■ The data:
------------------------
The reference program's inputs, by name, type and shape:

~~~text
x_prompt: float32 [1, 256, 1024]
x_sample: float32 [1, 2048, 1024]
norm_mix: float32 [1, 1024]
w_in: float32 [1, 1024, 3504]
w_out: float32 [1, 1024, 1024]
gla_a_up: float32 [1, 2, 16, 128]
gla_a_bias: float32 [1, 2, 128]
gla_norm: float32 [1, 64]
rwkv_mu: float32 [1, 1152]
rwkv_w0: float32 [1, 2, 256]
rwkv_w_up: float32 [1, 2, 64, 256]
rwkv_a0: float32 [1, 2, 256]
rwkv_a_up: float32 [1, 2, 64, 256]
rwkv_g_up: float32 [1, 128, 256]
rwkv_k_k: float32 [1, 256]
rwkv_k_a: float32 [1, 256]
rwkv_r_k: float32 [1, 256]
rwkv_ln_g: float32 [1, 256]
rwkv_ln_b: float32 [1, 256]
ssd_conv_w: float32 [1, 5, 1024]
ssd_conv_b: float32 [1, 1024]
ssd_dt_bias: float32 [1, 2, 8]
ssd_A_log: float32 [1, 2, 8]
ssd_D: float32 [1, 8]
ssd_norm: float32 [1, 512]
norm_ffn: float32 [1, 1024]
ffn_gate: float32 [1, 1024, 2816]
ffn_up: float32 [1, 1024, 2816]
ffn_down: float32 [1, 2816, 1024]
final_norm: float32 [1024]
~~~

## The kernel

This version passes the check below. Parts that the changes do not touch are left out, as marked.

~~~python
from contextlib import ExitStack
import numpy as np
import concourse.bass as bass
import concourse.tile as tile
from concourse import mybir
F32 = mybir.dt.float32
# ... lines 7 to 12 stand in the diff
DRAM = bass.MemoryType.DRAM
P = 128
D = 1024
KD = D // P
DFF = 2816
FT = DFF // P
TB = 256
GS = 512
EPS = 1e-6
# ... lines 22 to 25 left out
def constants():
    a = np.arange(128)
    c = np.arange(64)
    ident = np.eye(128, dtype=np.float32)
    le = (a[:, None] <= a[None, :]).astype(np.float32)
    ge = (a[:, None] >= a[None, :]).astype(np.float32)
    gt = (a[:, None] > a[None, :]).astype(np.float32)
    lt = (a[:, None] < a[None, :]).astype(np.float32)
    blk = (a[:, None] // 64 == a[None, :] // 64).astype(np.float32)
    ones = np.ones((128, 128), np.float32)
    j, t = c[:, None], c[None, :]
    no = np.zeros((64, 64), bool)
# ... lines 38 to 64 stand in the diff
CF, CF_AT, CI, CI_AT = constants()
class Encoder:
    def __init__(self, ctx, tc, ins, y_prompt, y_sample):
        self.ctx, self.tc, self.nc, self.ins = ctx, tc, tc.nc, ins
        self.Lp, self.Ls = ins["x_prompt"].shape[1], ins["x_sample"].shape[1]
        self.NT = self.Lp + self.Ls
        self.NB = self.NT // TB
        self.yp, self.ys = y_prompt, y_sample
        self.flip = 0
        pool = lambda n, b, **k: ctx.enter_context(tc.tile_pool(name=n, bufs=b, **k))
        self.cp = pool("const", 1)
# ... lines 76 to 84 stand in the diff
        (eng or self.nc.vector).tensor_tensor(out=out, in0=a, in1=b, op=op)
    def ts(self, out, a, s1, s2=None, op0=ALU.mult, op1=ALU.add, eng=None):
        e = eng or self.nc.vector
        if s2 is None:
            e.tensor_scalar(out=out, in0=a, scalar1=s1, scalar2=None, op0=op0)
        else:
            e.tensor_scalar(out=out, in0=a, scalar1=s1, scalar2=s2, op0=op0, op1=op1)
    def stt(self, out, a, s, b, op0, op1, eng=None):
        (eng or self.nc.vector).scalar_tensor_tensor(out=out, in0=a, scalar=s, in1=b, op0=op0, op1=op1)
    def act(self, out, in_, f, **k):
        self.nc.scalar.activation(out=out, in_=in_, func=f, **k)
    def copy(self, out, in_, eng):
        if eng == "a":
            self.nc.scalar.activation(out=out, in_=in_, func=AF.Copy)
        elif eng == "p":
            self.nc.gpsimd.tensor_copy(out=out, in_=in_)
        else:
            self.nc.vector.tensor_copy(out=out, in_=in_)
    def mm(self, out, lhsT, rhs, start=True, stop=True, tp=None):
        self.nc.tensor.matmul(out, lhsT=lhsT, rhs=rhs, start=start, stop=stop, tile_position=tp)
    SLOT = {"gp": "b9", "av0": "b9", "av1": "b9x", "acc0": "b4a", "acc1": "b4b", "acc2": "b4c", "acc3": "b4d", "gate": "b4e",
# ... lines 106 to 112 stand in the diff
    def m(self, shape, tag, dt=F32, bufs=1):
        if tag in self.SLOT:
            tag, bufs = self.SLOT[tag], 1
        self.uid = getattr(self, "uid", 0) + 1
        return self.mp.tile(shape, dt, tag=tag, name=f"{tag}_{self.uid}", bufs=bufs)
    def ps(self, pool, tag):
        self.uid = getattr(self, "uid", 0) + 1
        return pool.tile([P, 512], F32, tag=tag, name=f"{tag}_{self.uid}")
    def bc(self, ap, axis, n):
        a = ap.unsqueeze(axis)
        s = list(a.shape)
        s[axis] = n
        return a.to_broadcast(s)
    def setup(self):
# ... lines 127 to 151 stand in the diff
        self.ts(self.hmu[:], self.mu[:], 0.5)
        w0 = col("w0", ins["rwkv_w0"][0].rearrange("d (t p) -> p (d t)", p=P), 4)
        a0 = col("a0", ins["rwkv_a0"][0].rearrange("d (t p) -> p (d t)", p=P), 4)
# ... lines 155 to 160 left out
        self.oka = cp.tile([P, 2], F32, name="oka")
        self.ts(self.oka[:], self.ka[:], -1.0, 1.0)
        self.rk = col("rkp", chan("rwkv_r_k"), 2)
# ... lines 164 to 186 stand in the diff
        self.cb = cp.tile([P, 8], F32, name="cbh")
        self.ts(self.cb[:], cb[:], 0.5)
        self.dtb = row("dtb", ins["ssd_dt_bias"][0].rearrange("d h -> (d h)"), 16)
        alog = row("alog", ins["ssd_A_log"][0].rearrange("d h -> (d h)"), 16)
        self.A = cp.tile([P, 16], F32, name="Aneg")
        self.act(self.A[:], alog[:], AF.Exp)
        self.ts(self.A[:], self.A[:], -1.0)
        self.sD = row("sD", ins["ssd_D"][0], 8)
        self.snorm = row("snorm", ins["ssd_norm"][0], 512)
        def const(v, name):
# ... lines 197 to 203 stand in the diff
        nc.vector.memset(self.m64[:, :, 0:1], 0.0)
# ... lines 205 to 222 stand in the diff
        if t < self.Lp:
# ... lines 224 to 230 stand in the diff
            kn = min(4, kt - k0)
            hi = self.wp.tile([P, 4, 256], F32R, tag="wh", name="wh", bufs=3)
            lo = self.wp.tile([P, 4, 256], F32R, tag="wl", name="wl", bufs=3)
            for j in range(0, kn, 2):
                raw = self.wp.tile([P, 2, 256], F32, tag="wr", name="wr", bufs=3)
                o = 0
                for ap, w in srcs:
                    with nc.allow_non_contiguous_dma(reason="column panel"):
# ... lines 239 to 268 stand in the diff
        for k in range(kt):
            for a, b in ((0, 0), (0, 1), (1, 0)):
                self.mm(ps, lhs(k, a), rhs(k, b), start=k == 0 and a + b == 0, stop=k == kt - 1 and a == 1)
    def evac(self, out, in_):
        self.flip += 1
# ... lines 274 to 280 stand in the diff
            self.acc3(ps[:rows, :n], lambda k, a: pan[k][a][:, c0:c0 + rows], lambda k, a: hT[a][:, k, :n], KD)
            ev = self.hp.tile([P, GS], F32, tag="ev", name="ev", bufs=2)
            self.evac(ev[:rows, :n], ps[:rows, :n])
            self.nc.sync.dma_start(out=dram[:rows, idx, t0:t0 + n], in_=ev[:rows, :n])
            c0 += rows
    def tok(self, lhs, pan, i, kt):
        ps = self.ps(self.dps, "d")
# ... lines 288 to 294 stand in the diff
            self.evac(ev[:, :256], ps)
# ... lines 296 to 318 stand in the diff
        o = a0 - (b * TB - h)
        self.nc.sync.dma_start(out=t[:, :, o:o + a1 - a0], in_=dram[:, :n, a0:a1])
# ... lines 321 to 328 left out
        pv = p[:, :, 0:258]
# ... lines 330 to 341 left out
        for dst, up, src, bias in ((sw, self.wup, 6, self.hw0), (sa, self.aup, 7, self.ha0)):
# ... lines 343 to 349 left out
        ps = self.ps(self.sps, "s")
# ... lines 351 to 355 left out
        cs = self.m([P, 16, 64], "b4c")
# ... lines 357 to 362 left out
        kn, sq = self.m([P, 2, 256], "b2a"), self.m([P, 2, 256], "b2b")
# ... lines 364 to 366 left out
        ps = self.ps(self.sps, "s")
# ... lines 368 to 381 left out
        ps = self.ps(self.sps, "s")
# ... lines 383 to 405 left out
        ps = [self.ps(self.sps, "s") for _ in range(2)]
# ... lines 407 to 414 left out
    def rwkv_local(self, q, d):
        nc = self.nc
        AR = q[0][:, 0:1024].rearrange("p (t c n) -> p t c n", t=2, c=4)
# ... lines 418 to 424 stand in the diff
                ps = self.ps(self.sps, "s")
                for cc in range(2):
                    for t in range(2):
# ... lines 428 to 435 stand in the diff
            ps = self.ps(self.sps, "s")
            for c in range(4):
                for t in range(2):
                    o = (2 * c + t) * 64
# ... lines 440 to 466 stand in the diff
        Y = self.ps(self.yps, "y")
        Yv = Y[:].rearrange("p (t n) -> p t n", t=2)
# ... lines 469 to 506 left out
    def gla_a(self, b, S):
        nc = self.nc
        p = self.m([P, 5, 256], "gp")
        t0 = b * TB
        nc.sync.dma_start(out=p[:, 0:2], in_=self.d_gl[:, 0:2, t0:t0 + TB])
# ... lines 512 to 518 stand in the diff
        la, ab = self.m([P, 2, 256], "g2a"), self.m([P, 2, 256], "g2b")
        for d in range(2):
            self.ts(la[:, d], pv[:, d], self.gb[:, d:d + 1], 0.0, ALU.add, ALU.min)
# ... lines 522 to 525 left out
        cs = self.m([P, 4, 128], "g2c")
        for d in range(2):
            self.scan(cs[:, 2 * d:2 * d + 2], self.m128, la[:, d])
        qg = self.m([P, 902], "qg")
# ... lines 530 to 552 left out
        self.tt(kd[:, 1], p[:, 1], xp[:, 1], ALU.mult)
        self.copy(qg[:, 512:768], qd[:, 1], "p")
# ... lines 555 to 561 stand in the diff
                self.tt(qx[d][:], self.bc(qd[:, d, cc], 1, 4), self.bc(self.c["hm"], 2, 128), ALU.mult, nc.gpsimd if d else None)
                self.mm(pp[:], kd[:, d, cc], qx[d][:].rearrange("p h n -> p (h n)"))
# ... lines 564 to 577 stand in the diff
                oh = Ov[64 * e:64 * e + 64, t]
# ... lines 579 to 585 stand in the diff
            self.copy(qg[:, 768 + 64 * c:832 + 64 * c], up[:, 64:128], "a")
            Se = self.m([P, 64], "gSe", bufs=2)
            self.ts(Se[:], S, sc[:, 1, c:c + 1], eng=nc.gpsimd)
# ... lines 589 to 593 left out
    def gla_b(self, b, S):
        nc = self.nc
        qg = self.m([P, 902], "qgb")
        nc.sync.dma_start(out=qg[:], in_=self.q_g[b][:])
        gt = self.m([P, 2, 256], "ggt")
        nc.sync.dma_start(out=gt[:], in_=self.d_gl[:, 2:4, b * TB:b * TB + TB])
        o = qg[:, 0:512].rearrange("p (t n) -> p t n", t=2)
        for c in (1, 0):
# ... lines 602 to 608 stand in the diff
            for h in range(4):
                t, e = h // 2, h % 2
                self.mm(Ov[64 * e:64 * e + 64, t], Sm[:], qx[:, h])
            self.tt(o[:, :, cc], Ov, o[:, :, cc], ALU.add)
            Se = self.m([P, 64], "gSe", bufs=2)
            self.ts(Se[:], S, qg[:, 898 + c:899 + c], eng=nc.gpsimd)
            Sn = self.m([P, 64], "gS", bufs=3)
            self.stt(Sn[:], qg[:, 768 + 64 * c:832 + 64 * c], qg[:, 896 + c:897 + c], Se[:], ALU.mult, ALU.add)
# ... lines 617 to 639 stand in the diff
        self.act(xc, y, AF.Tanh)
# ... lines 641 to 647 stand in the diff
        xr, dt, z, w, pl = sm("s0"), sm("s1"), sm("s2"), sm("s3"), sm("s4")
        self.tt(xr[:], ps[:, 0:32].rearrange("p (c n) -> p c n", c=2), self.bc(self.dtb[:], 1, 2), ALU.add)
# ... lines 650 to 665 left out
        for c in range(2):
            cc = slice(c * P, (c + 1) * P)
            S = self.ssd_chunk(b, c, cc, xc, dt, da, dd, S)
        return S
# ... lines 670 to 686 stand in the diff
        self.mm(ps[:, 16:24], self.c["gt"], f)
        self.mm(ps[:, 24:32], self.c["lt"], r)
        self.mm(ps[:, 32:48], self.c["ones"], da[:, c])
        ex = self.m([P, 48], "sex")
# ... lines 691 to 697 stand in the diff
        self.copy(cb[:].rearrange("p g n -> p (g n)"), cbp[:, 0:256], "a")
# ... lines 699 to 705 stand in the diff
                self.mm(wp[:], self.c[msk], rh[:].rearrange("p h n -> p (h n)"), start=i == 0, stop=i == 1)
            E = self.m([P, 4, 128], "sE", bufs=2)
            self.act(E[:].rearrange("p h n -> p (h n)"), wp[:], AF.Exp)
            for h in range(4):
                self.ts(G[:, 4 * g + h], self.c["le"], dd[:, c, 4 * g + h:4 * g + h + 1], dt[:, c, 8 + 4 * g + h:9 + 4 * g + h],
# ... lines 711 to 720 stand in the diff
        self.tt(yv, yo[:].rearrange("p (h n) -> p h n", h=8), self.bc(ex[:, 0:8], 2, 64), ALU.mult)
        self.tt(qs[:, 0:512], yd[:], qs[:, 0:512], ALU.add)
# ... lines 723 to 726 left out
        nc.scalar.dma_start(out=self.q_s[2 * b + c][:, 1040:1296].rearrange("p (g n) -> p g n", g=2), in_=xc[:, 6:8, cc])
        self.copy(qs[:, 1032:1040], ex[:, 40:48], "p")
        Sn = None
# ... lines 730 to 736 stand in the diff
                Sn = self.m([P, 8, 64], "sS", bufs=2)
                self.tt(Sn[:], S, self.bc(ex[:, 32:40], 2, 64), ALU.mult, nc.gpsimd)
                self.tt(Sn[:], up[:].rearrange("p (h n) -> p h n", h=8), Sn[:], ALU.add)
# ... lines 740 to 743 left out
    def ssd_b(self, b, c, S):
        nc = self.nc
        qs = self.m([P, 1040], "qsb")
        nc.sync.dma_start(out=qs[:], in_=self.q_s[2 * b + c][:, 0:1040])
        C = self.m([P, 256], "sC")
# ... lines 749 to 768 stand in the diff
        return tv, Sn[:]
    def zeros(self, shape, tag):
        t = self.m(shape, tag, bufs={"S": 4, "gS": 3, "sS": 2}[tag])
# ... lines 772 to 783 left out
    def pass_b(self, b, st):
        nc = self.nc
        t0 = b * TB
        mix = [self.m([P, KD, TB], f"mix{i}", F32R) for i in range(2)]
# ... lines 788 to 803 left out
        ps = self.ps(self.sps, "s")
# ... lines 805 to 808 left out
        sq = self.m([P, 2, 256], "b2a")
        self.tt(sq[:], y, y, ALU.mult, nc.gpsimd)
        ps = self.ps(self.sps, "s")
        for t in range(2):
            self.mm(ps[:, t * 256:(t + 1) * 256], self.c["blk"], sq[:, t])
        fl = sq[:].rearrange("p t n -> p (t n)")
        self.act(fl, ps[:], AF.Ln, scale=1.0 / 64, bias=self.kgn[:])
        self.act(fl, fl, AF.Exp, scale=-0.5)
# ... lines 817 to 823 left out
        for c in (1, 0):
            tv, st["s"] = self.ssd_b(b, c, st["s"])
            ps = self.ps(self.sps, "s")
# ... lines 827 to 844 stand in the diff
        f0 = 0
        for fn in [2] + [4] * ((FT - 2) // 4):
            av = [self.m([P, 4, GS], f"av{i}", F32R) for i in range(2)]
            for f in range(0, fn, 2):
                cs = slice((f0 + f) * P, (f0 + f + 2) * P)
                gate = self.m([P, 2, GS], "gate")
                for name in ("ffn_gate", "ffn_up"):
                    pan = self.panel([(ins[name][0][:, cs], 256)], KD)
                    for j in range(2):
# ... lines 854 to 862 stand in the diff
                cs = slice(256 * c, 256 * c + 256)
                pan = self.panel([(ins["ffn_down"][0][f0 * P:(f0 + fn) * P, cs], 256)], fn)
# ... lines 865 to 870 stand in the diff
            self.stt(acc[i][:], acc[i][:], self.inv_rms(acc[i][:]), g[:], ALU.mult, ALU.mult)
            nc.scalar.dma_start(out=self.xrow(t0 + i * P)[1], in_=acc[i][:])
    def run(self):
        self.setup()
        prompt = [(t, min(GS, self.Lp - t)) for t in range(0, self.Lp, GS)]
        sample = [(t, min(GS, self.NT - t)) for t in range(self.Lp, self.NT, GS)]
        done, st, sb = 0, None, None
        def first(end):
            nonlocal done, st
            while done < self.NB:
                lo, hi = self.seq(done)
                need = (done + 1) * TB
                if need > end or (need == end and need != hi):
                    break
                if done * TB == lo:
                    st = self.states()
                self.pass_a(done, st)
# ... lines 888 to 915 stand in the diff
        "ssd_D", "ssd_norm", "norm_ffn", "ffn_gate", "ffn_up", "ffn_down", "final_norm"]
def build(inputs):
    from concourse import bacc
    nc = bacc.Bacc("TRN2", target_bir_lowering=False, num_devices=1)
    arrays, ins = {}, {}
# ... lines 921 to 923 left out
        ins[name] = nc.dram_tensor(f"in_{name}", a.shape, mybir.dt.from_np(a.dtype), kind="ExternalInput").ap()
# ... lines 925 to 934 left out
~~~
------------------------
■ The problem: From the first line of the entries above to the line with "rwkv_w_up: float32 [1, 2, 64, 256]", please return every line exactly, keeping both ends.

■ Response for this exercise:
The reference program's inputs, by name, type and shape:

~~~text
x_prompt: float32 [1, 256, 1024]
x_sample: float32 [1, 2048, 1024]
norm_mix: float32 [1, 1024]
w_in: float32 [1, 1024, 3504]
w_out: float32 [1, 1024, 1024]
gla_a_up: float32 [1, 2, 16, 128]
gla_a_bias: float32 [1, 2, 128]
gla_norm: float32 [1, 64]
rwkv_mu: float32 [1, 1152]
rwkv_w0: float32 [1, 2, 256]
rwkv_w_up: float32 [1, 2, 64, 256]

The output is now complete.